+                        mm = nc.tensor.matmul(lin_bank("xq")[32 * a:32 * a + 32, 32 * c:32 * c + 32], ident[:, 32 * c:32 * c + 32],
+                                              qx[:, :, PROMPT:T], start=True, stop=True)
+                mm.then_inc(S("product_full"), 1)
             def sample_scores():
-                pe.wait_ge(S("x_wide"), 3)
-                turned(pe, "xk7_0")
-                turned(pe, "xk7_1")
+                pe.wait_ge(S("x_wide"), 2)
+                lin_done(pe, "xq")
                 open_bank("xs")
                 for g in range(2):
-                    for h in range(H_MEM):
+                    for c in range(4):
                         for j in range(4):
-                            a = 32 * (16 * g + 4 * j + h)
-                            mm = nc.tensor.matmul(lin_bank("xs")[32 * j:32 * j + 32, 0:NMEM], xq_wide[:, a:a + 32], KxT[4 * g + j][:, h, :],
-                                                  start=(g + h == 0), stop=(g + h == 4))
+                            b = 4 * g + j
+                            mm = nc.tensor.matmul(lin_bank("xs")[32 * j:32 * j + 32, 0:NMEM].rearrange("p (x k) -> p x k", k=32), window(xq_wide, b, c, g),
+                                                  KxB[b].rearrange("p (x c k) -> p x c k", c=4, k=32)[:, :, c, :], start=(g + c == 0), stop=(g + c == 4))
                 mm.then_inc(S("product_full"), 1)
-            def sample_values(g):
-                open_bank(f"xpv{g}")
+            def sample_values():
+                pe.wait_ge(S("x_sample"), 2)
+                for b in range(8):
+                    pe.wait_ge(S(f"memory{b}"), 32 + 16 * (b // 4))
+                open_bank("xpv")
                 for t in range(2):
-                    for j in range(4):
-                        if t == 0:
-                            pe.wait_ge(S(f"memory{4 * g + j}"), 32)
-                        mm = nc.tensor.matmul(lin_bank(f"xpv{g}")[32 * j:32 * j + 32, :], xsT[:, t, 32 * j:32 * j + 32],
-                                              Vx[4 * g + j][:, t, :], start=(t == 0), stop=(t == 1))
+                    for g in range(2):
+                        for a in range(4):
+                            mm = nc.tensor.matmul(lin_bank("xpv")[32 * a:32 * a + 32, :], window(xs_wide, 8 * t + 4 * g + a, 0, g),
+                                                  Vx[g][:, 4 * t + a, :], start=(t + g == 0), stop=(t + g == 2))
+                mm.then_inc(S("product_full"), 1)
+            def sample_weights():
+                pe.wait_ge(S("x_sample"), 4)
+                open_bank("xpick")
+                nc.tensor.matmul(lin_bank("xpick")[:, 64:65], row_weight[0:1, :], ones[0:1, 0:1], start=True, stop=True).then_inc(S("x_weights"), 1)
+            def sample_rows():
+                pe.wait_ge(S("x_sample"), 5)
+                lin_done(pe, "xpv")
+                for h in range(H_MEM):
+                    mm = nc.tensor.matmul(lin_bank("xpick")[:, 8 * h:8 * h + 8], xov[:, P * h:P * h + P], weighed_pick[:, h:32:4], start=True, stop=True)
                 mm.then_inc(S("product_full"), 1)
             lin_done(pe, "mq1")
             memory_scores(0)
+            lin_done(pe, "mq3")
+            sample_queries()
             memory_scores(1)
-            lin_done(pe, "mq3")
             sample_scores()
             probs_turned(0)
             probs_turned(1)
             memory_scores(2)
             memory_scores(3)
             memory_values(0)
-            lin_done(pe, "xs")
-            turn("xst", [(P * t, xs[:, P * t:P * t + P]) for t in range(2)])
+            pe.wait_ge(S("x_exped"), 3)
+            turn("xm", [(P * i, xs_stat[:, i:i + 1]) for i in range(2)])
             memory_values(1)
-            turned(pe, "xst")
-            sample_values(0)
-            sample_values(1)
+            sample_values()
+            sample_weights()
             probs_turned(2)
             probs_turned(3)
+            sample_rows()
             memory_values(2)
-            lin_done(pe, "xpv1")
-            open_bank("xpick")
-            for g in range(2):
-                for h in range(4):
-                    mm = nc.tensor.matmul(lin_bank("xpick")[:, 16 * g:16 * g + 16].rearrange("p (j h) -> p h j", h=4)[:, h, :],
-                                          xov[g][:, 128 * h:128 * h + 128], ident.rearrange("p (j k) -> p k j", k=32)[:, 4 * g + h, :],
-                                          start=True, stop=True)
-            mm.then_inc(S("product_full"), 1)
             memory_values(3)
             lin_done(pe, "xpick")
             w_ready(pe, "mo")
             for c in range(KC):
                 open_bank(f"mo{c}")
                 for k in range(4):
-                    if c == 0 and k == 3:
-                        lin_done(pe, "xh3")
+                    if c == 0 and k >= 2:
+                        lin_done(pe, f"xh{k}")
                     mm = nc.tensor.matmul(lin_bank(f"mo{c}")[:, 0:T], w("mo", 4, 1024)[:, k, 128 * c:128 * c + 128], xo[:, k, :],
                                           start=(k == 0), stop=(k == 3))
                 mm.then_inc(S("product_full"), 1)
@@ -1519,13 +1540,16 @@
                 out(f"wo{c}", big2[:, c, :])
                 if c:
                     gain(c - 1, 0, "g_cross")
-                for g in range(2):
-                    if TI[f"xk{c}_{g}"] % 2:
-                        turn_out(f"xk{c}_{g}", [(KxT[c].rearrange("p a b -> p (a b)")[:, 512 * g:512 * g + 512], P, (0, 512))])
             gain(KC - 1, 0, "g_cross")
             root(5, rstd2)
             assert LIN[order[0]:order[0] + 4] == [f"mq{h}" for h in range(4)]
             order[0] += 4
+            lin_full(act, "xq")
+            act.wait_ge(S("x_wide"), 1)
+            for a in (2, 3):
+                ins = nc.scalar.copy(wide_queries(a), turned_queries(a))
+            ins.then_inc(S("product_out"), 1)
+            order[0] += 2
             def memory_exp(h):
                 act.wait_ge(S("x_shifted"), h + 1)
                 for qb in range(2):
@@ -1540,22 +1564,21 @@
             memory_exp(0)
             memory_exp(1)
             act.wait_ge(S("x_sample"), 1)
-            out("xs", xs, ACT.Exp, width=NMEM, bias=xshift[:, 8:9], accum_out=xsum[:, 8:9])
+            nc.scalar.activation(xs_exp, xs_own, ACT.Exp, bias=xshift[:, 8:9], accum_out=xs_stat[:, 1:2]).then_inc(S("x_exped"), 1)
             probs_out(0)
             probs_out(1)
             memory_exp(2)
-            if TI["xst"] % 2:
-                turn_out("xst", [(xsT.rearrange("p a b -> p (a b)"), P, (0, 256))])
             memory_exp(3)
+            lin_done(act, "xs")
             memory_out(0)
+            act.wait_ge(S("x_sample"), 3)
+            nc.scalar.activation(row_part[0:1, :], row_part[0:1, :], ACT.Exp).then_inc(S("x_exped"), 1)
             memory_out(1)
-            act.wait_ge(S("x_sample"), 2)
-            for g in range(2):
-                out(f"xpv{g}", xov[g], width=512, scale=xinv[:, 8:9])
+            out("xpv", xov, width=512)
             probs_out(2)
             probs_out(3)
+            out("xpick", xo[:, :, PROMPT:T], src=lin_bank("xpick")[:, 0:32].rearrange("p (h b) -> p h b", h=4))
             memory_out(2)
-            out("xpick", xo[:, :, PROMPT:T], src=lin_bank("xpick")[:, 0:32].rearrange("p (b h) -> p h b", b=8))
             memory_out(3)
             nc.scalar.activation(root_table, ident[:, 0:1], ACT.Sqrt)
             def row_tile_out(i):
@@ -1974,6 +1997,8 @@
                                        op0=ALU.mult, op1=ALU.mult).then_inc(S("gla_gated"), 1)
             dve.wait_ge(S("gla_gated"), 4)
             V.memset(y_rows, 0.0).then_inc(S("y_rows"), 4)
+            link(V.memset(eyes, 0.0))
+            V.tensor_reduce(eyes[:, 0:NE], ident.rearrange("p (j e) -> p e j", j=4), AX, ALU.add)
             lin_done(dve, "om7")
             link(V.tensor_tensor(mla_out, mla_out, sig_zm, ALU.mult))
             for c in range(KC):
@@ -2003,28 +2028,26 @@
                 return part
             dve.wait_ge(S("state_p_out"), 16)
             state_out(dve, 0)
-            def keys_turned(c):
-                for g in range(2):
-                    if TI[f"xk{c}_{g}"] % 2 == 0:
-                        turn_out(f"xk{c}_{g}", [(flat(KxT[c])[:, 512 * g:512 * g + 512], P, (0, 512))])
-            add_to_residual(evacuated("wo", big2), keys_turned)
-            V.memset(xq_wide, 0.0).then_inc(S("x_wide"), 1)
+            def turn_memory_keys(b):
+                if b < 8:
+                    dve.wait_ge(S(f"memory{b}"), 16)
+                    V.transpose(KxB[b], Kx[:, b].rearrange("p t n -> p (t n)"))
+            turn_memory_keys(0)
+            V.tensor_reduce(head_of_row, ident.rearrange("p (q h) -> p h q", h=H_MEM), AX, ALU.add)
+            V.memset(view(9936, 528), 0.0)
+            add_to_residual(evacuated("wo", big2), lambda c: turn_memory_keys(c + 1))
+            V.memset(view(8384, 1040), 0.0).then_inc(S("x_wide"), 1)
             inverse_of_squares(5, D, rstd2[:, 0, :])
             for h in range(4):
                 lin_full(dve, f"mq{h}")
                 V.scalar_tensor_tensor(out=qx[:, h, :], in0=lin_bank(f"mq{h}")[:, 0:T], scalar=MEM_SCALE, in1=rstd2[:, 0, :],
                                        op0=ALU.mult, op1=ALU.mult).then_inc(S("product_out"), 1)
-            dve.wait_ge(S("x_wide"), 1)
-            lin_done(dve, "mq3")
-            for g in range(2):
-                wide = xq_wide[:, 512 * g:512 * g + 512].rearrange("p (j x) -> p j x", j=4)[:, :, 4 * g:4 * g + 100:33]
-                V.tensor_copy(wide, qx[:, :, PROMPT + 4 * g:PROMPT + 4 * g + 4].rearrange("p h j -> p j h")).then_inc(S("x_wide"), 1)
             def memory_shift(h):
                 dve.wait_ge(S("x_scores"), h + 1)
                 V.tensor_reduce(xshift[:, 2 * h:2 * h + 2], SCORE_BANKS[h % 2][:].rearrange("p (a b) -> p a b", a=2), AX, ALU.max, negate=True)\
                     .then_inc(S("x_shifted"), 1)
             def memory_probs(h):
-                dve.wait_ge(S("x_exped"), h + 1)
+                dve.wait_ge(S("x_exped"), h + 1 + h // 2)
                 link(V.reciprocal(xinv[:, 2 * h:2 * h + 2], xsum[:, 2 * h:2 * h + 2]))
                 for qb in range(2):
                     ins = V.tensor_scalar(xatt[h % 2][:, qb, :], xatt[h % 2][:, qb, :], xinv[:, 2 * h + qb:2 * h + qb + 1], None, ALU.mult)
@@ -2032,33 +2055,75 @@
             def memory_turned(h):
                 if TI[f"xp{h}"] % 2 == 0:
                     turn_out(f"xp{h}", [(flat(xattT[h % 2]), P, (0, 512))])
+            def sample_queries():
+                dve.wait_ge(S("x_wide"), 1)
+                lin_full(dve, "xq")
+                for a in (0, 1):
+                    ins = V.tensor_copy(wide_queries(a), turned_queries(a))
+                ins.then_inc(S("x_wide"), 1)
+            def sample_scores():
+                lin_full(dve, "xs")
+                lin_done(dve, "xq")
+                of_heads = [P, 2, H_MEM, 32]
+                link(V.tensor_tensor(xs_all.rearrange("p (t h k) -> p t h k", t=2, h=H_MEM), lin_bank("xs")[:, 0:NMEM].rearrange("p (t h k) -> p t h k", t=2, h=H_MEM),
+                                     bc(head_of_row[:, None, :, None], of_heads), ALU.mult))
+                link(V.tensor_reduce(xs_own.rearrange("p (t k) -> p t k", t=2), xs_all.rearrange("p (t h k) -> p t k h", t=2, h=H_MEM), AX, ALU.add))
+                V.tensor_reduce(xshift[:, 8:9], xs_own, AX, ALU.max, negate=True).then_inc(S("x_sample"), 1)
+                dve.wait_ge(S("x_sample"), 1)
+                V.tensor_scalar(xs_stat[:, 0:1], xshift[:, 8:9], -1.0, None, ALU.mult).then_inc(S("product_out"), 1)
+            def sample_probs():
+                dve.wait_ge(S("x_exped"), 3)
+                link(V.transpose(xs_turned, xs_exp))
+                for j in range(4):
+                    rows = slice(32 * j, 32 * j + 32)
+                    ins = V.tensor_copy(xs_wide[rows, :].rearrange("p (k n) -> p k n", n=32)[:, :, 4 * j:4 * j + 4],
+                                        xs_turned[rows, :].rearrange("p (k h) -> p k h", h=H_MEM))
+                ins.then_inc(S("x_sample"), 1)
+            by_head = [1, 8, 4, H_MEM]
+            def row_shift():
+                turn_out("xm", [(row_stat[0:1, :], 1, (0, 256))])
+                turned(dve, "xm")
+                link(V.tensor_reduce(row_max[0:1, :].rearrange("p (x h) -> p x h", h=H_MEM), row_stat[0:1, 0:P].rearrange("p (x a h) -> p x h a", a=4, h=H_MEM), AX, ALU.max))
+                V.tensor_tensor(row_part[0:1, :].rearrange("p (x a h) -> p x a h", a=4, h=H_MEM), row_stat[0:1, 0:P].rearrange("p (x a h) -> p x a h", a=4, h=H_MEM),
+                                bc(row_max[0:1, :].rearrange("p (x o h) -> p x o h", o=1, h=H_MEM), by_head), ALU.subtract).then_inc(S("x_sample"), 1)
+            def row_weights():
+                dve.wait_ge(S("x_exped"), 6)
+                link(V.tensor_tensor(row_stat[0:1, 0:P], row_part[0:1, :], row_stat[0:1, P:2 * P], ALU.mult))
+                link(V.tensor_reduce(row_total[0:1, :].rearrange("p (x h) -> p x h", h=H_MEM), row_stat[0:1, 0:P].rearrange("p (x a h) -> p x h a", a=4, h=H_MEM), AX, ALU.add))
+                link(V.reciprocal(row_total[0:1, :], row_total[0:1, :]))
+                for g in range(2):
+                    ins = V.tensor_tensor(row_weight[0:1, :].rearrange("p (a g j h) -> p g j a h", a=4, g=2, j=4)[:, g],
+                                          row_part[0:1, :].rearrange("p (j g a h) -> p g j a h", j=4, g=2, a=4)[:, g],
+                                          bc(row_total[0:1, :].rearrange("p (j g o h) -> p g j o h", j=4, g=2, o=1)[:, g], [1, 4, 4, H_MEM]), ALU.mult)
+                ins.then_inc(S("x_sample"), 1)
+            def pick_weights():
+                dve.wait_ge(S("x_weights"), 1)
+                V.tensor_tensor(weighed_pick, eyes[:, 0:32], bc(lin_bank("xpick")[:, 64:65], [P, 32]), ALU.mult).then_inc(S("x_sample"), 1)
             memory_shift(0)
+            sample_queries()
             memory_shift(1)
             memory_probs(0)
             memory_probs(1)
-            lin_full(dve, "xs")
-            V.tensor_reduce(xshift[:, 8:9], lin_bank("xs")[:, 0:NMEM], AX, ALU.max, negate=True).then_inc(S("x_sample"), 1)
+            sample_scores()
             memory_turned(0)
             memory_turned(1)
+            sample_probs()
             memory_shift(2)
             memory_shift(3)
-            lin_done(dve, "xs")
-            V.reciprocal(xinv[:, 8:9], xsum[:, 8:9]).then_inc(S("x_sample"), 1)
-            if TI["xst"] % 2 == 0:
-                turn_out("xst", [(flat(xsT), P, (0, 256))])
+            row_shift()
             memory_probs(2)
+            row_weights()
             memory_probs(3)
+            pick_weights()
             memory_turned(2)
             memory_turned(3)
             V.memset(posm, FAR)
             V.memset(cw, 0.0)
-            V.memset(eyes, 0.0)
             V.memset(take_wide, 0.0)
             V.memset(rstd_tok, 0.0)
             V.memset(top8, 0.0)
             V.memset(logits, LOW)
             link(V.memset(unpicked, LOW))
....
Required action
Check the records above and copy each line that has the string "evacuated".

Answer box
-            add_to_residual(evacuated("wo", big2), keys_turned)
+            add_to_residual(evacuated("wo", big2), lambda c: turn_memory_keys(c + 1))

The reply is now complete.